For the string "full", find every matching line in the records and copy it.

SUPPLIED DATA:
-- Opening Marker --
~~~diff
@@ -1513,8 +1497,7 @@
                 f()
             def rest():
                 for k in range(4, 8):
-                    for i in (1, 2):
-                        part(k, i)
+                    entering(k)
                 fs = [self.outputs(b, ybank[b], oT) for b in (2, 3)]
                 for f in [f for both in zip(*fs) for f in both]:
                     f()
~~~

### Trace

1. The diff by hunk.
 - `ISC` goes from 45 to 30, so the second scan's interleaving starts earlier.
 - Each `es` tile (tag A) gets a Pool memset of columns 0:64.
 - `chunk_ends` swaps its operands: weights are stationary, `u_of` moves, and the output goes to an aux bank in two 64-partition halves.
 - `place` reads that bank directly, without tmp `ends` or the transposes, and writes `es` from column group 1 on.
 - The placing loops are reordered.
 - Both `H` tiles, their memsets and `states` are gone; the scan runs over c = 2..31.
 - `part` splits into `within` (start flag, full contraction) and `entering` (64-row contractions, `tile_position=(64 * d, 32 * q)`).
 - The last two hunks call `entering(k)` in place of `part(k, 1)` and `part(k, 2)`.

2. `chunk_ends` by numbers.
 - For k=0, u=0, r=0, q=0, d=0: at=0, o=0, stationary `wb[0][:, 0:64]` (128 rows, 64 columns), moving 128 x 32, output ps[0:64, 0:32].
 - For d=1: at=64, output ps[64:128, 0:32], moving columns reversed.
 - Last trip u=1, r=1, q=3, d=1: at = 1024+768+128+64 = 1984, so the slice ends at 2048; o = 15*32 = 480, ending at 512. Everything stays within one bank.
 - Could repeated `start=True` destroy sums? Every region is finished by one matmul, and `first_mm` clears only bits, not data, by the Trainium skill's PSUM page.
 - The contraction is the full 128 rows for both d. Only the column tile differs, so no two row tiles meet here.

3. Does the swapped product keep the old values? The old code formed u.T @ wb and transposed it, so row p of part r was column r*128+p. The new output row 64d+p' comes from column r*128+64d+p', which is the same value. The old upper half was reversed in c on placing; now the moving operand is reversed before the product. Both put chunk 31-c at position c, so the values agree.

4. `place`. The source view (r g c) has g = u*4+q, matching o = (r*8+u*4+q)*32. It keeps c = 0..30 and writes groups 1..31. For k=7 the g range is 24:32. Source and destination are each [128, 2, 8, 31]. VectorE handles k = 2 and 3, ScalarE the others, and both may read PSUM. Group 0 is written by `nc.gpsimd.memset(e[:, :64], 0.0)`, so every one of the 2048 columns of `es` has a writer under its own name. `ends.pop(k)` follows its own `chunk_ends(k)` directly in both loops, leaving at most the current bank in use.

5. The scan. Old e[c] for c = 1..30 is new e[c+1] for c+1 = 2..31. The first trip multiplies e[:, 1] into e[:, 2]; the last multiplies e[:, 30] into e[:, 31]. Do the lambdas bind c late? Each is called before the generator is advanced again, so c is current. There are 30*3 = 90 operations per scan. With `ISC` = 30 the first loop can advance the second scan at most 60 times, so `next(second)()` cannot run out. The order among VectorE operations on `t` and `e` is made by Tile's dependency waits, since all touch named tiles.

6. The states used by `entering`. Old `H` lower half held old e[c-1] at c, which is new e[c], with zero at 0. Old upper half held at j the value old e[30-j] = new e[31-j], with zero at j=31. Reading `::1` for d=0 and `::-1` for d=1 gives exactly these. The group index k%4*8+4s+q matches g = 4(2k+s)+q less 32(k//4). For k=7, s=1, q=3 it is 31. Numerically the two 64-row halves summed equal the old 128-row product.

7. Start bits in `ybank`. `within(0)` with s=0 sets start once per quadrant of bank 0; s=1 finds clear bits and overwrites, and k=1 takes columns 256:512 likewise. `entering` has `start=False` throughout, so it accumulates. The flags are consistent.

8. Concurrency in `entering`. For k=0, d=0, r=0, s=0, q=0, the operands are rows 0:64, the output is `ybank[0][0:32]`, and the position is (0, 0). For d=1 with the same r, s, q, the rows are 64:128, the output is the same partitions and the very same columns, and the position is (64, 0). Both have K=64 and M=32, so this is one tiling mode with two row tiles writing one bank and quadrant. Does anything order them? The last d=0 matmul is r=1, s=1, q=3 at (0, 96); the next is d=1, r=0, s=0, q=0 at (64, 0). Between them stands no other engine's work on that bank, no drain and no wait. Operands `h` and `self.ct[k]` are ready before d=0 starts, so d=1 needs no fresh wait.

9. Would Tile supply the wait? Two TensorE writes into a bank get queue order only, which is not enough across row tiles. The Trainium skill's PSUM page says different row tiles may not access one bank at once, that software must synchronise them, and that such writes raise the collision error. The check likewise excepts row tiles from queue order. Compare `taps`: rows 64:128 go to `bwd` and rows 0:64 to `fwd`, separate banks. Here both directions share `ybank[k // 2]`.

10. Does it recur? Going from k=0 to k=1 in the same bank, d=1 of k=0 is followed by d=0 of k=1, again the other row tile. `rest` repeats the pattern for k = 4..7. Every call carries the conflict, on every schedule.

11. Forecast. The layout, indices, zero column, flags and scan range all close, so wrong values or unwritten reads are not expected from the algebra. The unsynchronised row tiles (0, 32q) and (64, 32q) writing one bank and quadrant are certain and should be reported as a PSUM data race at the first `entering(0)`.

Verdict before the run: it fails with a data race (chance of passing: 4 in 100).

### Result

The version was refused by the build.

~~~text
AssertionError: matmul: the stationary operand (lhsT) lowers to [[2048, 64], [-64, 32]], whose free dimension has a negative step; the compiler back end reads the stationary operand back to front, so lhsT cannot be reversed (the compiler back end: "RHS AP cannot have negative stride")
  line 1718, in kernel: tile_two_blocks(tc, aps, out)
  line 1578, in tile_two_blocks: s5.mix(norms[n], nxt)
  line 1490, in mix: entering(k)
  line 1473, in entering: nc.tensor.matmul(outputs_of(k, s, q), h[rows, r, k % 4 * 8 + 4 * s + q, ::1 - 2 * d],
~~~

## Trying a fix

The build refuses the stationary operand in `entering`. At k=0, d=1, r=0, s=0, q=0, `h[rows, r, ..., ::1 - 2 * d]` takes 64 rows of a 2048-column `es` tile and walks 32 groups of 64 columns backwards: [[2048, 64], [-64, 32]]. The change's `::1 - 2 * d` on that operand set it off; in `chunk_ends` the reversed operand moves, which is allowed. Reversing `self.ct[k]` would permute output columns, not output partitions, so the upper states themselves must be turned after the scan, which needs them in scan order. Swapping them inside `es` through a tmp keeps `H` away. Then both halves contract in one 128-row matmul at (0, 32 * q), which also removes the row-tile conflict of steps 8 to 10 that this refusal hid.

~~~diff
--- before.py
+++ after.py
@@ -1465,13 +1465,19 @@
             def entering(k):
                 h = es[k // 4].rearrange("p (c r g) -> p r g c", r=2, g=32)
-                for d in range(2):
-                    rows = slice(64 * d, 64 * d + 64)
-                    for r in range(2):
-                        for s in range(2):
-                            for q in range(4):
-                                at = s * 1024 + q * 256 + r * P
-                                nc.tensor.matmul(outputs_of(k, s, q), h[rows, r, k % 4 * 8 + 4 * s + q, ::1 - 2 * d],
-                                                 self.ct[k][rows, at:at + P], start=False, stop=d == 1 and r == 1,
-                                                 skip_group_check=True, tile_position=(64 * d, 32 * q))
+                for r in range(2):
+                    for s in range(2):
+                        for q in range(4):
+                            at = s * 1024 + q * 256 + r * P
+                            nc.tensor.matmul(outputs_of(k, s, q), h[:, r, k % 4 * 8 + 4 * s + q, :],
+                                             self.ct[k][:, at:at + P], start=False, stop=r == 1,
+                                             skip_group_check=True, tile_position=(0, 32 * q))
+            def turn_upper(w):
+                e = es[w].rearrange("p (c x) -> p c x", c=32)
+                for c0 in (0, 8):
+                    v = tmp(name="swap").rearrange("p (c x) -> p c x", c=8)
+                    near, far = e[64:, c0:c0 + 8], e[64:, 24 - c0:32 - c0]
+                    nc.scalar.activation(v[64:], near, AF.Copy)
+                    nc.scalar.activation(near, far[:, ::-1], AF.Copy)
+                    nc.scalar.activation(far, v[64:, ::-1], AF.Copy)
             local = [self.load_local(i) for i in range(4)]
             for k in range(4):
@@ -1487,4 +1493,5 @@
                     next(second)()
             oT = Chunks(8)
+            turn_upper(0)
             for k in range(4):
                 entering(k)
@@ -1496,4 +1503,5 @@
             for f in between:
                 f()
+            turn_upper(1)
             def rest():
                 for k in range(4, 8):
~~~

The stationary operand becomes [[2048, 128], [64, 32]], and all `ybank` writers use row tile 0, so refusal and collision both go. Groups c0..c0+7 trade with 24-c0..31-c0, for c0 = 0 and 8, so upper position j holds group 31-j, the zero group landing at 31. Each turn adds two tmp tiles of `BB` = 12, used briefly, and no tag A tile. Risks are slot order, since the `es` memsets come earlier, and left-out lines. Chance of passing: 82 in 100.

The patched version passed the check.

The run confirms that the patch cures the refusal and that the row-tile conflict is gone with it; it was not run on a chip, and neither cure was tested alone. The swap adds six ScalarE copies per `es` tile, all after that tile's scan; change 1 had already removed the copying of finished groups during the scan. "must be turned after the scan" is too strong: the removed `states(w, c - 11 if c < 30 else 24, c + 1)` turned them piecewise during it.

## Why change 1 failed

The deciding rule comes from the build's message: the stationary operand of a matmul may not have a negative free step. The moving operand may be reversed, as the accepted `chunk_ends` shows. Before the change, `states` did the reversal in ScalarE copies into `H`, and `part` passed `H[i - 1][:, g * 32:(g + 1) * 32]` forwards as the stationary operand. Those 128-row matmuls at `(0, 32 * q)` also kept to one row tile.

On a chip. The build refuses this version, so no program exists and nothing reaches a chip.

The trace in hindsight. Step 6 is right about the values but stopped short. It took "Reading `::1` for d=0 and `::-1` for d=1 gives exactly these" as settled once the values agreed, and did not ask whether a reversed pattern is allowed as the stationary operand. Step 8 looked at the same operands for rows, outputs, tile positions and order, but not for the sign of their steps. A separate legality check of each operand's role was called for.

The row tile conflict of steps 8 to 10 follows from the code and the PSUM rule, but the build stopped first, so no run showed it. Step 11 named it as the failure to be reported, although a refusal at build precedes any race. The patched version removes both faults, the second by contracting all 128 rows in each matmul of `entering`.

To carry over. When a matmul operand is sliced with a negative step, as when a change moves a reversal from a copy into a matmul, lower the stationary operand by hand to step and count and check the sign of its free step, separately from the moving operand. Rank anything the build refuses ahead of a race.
-- Closing Marker --
RESPONSE TO THIS TASK:
 - `part` splits into `within` (start flag, full contraction) and `entering` (64-row contractions, `tile_position=(64 * d, 32 * q)`).
 - The contraction is the full 128 rows for both d. Only the column tile differs, so no two row tiles meet here.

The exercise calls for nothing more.